### ASSIGNED TASK
From the entries that follow, reproduce exactly and only the lines from the line with "- Early plan: small" to the line with "ACT reaches that", endpoints included.
★ ★ ★ ★ ★ ★ ★
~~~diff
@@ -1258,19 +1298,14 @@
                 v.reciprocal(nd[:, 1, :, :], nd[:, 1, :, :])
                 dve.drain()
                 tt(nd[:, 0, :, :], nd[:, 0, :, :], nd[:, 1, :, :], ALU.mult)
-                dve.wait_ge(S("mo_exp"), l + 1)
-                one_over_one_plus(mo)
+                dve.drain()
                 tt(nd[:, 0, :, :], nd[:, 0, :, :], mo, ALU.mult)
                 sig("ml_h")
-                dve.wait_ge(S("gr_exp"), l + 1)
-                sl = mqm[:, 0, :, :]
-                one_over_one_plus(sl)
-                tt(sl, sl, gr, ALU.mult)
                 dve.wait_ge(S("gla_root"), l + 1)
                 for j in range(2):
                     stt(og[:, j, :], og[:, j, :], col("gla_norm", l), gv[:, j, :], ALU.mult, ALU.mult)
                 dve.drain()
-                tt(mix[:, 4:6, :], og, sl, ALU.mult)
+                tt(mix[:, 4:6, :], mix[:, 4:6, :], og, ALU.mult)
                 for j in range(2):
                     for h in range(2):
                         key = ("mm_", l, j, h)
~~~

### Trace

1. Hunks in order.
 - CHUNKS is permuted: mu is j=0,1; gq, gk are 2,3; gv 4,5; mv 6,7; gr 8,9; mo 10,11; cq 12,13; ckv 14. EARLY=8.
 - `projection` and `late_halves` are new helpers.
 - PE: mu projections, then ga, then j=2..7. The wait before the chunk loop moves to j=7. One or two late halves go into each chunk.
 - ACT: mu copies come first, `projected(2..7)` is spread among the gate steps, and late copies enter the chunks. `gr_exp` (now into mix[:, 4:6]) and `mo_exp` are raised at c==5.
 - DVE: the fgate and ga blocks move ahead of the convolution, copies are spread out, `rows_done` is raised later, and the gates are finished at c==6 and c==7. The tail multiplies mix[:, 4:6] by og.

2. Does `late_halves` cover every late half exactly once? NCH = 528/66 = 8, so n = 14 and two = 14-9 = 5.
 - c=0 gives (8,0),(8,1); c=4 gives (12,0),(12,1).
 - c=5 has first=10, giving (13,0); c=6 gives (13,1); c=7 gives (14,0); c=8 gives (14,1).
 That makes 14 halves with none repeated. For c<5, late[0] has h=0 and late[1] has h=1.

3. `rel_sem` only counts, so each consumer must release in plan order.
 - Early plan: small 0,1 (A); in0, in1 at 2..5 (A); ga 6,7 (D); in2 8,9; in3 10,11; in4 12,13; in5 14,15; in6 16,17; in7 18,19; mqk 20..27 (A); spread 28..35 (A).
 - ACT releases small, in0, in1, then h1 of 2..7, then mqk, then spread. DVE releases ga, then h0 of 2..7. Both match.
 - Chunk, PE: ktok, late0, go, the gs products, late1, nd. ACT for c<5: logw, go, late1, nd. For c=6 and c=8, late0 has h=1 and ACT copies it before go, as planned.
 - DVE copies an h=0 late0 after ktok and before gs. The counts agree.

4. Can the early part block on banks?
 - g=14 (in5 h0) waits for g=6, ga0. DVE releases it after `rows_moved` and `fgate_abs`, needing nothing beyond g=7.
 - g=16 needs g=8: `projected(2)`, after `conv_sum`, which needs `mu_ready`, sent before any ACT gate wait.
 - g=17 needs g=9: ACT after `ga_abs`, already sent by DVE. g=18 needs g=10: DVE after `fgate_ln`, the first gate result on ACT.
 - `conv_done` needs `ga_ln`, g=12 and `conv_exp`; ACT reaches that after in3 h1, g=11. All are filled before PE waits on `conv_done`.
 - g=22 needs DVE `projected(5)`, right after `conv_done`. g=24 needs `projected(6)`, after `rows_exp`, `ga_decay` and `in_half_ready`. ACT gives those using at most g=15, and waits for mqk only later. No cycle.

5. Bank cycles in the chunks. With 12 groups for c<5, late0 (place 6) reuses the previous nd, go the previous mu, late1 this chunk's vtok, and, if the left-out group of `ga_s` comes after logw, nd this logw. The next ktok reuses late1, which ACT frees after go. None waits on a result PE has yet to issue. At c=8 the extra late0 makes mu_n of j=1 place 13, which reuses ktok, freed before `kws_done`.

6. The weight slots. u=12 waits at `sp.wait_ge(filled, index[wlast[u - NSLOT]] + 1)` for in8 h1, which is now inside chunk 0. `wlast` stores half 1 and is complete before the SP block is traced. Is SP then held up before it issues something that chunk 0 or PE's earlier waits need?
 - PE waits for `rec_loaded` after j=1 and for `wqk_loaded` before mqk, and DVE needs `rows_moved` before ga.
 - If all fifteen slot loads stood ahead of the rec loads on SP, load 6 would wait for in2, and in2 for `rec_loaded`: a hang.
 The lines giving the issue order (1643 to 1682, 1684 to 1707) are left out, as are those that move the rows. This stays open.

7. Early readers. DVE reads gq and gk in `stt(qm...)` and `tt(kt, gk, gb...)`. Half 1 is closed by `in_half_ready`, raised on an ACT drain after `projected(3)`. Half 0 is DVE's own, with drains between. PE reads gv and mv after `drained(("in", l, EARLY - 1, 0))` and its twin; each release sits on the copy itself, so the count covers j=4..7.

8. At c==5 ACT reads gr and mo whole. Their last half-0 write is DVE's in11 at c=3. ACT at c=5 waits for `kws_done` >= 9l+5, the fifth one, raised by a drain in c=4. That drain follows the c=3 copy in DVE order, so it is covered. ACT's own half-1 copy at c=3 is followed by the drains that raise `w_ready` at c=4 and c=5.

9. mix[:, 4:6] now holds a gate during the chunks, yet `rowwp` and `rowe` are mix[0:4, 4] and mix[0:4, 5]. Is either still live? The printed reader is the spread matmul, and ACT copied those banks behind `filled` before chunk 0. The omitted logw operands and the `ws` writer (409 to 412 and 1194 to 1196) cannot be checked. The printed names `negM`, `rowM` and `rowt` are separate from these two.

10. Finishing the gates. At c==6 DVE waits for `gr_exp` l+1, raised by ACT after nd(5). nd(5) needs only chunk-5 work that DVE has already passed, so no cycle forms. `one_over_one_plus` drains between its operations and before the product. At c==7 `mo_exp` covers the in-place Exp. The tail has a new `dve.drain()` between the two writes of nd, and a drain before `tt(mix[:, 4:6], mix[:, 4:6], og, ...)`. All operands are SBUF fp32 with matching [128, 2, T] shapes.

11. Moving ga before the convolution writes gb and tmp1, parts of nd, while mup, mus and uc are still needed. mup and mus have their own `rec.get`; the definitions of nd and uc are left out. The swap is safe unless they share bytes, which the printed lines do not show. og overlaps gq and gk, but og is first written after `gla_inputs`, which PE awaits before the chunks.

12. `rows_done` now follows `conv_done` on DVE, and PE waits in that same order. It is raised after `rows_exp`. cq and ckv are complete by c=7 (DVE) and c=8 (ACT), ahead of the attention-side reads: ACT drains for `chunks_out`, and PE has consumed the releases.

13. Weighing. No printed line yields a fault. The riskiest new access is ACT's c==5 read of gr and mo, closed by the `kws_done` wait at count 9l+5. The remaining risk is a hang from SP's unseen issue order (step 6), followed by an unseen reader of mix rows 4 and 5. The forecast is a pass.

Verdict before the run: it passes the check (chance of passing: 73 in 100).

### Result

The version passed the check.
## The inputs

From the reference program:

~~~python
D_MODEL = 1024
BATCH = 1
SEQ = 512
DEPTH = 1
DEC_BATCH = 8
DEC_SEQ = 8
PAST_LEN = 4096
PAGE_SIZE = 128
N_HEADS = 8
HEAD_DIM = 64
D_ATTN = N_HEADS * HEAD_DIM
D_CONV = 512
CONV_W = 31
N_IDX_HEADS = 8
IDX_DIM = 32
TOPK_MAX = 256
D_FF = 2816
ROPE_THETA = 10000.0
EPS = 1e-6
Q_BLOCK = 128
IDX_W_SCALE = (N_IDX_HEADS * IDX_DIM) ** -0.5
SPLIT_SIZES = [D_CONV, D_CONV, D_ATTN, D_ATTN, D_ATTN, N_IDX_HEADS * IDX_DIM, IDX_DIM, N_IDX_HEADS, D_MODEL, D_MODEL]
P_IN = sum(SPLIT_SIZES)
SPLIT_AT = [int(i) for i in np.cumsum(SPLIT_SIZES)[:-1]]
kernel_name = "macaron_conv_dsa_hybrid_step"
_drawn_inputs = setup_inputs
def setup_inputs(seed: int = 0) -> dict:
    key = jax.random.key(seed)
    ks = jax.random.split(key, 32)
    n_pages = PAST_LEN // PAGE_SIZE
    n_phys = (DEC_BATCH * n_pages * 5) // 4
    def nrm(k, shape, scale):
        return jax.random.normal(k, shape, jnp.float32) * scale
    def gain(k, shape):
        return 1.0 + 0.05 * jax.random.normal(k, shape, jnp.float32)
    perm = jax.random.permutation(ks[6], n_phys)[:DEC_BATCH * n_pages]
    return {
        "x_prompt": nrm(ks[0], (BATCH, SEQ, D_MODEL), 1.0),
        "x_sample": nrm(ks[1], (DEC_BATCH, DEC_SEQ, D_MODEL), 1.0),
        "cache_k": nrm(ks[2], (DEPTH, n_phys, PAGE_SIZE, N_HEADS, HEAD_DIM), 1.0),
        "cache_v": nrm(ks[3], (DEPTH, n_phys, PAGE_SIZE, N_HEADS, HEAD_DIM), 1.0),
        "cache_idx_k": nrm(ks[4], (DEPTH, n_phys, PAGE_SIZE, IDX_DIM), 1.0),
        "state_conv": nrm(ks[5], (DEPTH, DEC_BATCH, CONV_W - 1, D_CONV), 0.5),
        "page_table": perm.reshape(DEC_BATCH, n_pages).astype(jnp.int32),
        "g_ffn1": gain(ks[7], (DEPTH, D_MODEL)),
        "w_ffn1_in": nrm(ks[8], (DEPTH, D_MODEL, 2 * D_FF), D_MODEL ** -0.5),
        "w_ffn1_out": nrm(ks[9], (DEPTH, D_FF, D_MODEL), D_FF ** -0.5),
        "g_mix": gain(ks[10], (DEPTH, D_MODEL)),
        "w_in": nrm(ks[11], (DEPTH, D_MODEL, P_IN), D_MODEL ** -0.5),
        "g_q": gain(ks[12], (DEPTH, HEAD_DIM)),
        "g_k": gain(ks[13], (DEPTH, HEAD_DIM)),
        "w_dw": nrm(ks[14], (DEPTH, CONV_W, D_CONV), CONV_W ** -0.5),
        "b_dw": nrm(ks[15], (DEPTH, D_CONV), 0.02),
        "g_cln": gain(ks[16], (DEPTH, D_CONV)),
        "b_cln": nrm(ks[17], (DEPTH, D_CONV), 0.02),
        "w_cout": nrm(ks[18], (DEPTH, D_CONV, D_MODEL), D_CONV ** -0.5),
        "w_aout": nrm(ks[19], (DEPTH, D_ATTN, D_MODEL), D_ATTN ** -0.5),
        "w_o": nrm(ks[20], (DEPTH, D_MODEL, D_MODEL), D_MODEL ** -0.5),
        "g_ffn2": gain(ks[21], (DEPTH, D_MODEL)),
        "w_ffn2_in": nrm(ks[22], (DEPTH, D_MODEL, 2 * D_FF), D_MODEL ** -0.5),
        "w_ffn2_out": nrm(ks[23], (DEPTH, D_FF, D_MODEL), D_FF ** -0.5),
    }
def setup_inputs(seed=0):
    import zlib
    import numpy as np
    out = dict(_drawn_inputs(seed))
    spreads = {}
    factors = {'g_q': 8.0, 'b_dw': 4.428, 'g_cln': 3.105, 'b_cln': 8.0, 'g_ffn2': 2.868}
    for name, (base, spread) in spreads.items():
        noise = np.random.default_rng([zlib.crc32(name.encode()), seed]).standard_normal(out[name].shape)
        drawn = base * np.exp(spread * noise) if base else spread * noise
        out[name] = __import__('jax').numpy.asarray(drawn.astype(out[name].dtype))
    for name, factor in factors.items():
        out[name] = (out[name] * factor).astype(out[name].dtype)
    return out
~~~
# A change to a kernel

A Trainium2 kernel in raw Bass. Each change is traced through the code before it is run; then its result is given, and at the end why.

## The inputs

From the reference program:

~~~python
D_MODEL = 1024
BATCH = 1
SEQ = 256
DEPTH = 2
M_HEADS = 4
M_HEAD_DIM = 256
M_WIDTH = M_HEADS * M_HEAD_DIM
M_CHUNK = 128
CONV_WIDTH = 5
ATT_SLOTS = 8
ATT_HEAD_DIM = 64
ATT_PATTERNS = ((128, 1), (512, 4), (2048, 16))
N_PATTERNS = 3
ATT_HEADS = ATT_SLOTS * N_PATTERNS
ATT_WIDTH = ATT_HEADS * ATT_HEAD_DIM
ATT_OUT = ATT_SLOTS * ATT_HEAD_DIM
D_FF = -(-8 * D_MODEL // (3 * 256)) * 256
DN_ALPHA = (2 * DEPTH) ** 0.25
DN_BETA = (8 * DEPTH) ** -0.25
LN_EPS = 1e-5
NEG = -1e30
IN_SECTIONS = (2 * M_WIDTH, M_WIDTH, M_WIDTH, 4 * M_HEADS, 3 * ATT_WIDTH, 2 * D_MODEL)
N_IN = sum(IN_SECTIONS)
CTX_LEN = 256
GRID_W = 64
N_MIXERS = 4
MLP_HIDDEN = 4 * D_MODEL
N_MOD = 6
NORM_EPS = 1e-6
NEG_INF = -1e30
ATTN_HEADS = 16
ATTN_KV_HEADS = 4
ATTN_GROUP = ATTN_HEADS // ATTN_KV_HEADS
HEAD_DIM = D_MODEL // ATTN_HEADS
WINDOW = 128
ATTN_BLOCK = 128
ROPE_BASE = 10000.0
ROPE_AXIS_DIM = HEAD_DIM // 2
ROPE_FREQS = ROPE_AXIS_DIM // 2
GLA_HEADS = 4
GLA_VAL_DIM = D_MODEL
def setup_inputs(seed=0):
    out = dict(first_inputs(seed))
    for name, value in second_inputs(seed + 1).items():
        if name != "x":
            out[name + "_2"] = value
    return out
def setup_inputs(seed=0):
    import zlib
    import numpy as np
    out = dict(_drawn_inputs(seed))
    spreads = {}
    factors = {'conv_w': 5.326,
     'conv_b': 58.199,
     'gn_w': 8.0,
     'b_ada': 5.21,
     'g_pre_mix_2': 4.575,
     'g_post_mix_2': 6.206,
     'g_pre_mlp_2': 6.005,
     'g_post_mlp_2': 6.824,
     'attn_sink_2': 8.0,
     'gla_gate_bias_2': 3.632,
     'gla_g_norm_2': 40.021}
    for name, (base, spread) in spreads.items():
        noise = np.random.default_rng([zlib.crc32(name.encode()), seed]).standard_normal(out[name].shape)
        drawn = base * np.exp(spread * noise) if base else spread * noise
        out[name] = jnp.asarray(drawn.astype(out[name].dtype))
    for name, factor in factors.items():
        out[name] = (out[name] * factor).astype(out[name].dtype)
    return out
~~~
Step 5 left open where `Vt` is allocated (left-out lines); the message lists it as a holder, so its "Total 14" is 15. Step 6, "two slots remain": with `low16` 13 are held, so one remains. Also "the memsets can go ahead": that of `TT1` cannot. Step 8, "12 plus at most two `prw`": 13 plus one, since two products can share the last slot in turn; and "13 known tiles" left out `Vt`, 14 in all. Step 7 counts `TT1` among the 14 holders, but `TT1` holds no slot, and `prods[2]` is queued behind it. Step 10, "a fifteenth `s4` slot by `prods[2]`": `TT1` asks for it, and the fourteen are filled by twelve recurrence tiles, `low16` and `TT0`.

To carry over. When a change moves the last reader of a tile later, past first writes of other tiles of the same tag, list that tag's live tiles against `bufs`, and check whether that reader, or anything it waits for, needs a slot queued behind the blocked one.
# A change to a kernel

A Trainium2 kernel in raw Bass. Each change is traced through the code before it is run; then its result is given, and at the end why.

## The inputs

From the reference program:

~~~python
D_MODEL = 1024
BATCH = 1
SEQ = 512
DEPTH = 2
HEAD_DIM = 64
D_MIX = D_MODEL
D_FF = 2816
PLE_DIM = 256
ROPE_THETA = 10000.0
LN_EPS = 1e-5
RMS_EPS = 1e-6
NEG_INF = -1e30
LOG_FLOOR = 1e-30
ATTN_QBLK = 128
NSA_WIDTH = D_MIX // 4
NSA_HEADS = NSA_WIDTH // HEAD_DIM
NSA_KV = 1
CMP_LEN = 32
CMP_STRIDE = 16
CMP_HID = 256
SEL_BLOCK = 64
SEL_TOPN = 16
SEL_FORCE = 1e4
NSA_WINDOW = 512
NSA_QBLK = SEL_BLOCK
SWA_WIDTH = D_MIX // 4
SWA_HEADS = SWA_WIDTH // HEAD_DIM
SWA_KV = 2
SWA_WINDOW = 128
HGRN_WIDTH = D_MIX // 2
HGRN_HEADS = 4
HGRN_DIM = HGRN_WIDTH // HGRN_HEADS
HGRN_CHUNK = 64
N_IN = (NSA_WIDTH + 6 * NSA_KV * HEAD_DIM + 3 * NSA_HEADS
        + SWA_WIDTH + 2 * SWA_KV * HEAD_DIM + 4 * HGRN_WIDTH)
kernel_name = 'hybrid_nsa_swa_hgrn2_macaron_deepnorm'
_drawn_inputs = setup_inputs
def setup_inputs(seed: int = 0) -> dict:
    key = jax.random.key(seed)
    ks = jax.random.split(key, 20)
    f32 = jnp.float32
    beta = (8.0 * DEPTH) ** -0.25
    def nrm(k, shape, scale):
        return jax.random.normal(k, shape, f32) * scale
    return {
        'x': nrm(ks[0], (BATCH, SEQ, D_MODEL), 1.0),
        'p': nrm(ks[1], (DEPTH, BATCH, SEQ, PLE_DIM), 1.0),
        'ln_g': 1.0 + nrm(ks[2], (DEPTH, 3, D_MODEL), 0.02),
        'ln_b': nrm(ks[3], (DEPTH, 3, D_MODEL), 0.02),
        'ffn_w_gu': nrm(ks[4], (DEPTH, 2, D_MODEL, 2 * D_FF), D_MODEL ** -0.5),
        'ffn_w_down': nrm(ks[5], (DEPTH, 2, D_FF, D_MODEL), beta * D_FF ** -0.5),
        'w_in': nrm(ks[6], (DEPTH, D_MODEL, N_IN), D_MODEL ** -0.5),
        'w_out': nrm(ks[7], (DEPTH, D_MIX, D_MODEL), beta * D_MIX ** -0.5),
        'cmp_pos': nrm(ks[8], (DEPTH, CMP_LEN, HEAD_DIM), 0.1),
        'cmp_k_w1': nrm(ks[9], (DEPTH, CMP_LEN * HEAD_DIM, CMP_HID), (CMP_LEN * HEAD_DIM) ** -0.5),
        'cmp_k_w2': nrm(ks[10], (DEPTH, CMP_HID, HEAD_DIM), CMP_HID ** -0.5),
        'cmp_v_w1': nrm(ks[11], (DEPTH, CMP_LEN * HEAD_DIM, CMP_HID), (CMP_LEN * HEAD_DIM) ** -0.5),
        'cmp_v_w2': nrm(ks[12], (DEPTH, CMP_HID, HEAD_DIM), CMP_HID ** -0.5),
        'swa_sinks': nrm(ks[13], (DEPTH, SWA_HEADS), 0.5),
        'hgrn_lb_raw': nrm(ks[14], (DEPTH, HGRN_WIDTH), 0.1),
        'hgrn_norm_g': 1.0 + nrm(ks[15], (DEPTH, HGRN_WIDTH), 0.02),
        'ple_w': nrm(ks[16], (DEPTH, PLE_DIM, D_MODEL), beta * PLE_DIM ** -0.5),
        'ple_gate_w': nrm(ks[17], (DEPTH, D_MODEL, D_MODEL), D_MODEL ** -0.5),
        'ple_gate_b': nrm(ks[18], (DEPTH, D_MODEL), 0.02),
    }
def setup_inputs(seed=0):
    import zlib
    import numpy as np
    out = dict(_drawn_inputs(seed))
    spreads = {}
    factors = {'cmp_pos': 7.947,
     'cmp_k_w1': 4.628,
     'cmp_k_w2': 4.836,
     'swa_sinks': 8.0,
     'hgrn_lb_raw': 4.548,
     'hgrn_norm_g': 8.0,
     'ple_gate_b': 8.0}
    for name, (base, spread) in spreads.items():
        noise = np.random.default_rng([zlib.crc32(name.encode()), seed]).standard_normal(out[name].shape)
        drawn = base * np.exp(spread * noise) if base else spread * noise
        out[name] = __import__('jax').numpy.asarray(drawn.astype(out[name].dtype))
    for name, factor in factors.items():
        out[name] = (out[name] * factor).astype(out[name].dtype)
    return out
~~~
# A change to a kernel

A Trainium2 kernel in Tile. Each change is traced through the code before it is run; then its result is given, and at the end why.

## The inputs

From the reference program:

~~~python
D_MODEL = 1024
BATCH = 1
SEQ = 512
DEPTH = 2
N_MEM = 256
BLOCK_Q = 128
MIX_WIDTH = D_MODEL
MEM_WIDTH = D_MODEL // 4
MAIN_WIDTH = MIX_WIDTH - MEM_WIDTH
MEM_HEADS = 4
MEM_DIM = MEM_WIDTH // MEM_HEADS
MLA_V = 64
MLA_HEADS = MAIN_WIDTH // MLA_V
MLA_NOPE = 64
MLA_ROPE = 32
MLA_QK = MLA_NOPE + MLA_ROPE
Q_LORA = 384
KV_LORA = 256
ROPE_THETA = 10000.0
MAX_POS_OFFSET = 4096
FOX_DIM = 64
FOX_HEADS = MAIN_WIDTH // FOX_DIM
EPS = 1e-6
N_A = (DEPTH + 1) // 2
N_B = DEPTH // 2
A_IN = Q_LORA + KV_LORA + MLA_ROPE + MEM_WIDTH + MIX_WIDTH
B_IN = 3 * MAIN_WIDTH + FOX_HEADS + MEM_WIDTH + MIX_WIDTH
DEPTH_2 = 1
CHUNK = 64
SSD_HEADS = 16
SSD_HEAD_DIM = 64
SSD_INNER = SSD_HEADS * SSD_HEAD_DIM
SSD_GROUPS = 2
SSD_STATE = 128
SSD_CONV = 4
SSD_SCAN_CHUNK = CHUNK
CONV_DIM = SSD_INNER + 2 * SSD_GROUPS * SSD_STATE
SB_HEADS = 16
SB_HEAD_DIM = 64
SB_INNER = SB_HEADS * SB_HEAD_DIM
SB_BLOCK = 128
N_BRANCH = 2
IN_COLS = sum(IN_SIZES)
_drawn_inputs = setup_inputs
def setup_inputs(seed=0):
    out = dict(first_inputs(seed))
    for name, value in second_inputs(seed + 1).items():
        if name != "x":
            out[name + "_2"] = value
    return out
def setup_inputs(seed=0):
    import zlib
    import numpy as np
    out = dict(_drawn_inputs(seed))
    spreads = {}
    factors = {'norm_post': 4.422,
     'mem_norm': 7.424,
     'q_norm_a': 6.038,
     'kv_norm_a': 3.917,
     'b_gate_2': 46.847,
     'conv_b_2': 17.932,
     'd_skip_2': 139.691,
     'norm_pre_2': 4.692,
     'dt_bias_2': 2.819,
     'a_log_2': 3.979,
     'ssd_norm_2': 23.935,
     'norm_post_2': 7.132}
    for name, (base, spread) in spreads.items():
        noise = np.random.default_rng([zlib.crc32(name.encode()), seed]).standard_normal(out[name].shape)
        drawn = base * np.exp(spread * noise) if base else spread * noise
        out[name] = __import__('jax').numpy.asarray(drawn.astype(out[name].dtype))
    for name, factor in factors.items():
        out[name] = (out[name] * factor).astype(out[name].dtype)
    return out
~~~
★ ★ ★ ★ ★ ★ ★
### EXERCISE OUTPUT
 - Early plan: small 0,1 (A); in0, in1 at 2..5 (A); ga 6,7 (D); in2 8,9; in3 10,11; in4 12,13; in5 14,15; in6 16,17; in7 18,19; mqk 20..27 (A); spread 28..35 (A).
 - ACT releases small, in0, in1, then h1 of 2..7, then mqk, then spread. DVE releases ga, then h0 of 2..7. Both match.
 - Chunk, PE: ktok, late0, go, the gs products, late1, nd. ACT for c<5: logw, go, late1, nd. For c=6 and c=8, late0 has h=1 and ACT copies it before go, as planned.
 - DVE copies an h=0 late0 after ktok and before gs. The counts agree.

4. Can the early part block on banks?
 - g=14 (in5 h0) waits for g=6, ga0. DVE releases it after `rows_moved` and `fgate_abs`, needing nothing beyond g=7.
 - g=16 needs g=8: `projected(2)`, after `conv_sum`, which needs `mu_ready`, sent before any ACT gate wait.
 - g=17 needs g=9: ACT after `ga_abs`, already sent by DVE. g=18 needs g=10: DVE after `fgate_ln`, the first gate result on ACT.
 - `conv_done` needs `ga_ln`, g=12 and `conv_exp`; ACT reaches that after in3 h1, g=11. All are filled before PE waits on `conv_done`.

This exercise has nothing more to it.